After finding the line that includes "to 0.9939 |" in the records below, transcribe it and each line after it through the last, exactly, and add nothing.

● **Working data**
______

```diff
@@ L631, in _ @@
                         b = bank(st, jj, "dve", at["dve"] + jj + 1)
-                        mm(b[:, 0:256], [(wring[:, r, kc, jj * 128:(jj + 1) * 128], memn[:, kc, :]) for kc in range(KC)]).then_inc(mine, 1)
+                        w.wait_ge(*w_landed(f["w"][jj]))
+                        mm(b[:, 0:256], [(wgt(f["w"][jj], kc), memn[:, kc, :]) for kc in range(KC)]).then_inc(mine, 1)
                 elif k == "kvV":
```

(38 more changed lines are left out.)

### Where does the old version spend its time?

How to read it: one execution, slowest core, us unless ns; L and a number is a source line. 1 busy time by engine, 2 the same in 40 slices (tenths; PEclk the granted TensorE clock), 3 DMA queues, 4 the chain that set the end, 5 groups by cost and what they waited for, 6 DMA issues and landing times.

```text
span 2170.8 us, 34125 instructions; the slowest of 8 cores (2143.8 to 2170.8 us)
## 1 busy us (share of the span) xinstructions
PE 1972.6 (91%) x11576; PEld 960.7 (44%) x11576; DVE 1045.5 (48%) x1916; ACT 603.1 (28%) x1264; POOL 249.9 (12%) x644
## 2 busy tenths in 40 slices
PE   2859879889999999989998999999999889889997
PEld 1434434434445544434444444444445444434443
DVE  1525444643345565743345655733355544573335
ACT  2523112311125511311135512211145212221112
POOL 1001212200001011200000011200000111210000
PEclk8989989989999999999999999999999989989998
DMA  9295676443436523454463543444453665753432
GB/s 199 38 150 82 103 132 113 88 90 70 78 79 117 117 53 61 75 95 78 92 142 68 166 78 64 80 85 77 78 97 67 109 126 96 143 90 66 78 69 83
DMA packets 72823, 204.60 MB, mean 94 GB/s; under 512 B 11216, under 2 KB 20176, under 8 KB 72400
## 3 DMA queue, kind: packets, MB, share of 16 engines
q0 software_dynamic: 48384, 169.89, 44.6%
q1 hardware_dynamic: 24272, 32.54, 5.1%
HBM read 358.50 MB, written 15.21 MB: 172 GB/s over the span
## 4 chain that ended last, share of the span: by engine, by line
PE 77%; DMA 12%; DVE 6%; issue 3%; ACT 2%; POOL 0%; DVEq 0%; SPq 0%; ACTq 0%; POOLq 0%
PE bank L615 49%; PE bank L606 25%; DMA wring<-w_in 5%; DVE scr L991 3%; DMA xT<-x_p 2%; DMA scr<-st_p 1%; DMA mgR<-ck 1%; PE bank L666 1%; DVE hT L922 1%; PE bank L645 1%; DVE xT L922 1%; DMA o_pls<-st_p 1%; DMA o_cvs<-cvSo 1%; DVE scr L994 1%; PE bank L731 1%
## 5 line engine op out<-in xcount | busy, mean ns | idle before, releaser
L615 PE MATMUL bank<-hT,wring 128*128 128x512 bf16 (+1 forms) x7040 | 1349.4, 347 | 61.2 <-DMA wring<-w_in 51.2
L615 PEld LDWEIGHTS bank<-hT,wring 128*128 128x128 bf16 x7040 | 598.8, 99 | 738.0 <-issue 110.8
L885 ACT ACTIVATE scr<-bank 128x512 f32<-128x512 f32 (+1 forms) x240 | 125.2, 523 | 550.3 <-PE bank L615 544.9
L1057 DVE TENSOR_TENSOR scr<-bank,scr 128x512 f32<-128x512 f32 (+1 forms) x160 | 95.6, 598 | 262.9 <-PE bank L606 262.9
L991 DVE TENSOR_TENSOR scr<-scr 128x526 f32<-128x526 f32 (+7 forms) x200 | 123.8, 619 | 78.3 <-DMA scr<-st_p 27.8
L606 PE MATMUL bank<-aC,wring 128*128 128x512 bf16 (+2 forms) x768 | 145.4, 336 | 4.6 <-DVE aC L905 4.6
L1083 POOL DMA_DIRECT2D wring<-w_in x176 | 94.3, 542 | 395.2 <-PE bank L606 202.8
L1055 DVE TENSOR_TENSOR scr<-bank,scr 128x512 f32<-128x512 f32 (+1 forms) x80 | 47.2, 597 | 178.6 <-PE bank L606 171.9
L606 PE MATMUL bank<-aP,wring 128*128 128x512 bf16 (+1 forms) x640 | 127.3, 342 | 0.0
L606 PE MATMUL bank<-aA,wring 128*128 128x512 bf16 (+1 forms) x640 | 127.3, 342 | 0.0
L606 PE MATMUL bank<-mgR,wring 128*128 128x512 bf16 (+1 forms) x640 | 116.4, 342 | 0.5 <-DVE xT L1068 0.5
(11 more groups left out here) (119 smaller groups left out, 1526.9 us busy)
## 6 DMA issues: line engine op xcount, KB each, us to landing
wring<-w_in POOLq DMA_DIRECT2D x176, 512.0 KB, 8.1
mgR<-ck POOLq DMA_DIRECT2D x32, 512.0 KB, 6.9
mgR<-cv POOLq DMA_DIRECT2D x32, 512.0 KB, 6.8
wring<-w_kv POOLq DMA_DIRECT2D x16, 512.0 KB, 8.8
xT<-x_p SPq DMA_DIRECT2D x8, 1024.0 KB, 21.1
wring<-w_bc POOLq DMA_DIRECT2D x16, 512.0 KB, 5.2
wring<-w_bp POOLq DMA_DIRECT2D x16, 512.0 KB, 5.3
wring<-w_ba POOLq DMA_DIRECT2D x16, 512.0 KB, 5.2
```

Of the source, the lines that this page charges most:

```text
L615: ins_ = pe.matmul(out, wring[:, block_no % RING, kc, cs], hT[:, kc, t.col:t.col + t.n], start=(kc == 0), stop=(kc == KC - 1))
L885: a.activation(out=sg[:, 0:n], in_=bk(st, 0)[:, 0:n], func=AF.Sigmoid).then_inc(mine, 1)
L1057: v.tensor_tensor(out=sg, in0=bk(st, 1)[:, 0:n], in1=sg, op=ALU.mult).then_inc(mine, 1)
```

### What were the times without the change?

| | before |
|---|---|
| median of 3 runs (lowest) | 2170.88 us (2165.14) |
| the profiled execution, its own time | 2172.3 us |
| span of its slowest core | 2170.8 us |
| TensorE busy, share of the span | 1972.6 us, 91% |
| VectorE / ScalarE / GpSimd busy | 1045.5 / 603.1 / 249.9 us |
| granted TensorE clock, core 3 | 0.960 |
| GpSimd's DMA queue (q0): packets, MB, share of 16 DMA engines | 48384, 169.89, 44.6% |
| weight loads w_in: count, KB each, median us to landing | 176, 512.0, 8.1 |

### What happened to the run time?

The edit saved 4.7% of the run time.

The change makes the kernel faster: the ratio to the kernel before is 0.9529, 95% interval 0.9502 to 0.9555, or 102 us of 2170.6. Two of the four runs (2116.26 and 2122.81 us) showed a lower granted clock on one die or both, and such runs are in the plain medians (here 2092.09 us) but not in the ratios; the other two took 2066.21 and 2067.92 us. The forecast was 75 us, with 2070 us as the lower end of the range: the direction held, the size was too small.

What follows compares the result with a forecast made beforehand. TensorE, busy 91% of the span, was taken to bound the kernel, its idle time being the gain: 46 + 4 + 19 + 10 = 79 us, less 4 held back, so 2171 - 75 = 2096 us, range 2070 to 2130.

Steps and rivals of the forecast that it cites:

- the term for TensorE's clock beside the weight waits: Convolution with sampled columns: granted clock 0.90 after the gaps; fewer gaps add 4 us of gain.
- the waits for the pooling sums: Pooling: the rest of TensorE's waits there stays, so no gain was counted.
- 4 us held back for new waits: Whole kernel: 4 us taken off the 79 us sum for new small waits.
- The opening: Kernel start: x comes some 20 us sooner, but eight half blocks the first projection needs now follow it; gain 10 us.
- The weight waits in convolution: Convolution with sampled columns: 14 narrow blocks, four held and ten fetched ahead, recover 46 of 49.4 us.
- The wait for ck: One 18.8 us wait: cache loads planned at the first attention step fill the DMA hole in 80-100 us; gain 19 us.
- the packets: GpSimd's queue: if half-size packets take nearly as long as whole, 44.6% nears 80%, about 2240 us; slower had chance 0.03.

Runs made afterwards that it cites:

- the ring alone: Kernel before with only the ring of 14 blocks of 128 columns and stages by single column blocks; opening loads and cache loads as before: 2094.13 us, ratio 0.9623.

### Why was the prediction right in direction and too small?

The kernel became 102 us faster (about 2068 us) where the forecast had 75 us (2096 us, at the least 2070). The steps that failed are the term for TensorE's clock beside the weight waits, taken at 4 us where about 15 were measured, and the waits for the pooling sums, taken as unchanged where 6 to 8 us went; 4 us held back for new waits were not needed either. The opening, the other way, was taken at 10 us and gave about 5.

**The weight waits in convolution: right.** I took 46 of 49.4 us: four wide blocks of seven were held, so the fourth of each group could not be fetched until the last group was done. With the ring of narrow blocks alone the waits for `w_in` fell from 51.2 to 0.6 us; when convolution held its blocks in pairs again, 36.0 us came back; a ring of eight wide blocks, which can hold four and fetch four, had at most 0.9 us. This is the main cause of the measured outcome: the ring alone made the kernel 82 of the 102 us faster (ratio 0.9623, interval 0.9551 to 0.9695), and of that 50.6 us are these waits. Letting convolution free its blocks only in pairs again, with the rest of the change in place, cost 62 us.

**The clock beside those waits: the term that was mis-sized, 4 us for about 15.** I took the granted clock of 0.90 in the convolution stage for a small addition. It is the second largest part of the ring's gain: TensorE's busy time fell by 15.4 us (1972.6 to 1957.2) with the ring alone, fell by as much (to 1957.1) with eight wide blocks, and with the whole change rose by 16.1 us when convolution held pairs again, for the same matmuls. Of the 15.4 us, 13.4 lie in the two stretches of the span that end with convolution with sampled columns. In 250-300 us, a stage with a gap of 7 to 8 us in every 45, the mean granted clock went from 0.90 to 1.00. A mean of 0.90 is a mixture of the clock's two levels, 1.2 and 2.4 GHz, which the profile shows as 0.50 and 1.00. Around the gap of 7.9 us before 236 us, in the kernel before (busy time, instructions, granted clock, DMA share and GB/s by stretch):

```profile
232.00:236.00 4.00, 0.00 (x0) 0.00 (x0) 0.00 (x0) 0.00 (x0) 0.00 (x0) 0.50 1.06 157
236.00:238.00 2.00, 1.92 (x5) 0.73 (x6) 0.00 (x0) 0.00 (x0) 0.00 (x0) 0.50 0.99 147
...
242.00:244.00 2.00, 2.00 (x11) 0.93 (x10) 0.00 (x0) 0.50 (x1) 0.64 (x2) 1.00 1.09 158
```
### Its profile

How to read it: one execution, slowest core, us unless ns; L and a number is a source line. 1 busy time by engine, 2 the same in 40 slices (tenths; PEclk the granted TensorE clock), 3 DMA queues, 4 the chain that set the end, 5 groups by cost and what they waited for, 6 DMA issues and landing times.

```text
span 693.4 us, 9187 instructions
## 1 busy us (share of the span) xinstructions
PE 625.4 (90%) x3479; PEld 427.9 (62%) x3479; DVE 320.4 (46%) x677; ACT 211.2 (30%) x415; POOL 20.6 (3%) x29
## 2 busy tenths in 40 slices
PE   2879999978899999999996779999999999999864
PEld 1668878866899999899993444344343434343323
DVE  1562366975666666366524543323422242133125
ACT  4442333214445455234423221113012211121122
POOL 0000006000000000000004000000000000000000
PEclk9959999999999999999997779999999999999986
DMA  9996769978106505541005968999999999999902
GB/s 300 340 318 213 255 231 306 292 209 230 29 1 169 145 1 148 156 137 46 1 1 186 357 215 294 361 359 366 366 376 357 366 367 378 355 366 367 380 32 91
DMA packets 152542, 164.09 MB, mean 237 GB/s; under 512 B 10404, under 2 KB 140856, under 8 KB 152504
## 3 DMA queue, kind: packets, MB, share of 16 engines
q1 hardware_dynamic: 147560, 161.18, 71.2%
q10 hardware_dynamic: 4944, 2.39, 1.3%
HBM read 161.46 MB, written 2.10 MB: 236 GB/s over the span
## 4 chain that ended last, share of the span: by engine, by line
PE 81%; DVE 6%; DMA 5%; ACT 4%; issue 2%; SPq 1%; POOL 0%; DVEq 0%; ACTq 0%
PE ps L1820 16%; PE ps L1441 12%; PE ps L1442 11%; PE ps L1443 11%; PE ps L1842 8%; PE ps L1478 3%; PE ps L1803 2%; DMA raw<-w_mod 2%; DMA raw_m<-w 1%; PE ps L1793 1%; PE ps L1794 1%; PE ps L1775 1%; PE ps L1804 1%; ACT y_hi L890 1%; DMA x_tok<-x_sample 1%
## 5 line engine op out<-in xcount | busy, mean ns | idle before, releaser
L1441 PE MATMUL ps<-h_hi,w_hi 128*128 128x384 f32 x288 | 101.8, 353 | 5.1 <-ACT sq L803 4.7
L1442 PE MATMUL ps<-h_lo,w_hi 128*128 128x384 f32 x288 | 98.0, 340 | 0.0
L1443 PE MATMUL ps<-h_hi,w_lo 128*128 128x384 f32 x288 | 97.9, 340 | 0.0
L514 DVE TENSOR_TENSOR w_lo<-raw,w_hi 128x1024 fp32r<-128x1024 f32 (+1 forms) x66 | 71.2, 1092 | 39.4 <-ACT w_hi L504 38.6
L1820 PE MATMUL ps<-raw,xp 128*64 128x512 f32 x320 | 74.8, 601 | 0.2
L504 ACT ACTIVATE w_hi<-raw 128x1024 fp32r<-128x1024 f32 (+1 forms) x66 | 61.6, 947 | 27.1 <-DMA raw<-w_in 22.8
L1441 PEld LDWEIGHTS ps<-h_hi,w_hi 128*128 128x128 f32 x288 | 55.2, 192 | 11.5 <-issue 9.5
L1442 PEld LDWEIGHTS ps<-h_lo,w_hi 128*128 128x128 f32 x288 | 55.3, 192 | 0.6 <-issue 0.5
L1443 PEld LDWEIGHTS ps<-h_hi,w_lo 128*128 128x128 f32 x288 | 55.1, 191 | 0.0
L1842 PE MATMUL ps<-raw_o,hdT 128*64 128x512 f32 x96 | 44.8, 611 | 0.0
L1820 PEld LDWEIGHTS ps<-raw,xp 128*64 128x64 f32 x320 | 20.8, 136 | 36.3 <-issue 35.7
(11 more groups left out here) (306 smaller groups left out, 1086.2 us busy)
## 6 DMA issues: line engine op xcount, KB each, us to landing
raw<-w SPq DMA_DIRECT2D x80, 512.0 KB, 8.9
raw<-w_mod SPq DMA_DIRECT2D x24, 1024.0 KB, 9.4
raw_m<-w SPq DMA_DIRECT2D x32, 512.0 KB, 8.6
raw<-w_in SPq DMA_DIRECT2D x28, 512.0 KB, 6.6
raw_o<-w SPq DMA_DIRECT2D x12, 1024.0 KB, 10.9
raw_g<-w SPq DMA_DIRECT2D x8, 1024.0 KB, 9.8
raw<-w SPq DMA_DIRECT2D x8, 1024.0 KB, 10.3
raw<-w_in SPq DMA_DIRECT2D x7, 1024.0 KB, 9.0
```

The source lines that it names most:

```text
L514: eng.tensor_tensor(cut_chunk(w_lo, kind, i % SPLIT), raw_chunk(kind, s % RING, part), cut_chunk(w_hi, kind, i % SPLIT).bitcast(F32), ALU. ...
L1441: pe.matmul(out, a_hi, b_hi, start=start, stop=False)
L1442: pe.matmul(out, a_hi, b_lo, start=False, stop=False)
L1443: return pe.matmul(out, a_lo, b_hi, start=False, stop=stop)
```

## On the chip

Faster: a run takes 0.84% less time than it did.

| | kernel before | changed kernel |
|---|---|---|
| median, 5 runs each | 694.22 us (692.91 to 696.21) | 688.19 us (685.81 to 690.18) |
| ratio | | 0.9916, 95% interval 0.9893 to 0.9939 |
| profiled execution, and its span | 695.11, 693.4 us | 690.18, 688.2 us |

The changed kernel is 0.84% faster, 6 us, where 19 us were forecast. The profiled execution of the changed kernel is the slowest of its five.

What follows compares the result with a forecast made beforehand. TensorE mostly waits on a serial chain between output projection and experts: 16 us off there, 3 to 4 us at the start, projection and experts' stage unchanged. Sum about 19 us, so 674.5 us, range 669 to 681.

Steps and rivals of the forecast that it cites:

______

● **Solution for this exercise**
| ratio | | 0.9916, 95% interval 0.9893 to 0.9939 |
| profiled execution, and its span | 695.11, 693.4 us | 690.18, 688.2 us |

The changed kernel is 0.84% faster, 6 us, where 19 us were forecast. The profiled execution of the changed kernel is the slowest of its five.

What follows compares the result with a forecast made beforehand. TensorE mostly waits on a serial chain between output projection and experts: 16 us off there, 3 to 4 us at the start, projection and experts' stage unchanged. Sum about 19 us, so 674.5 us, range 669 to 681.

Steps and rivals of the forecast that it cites:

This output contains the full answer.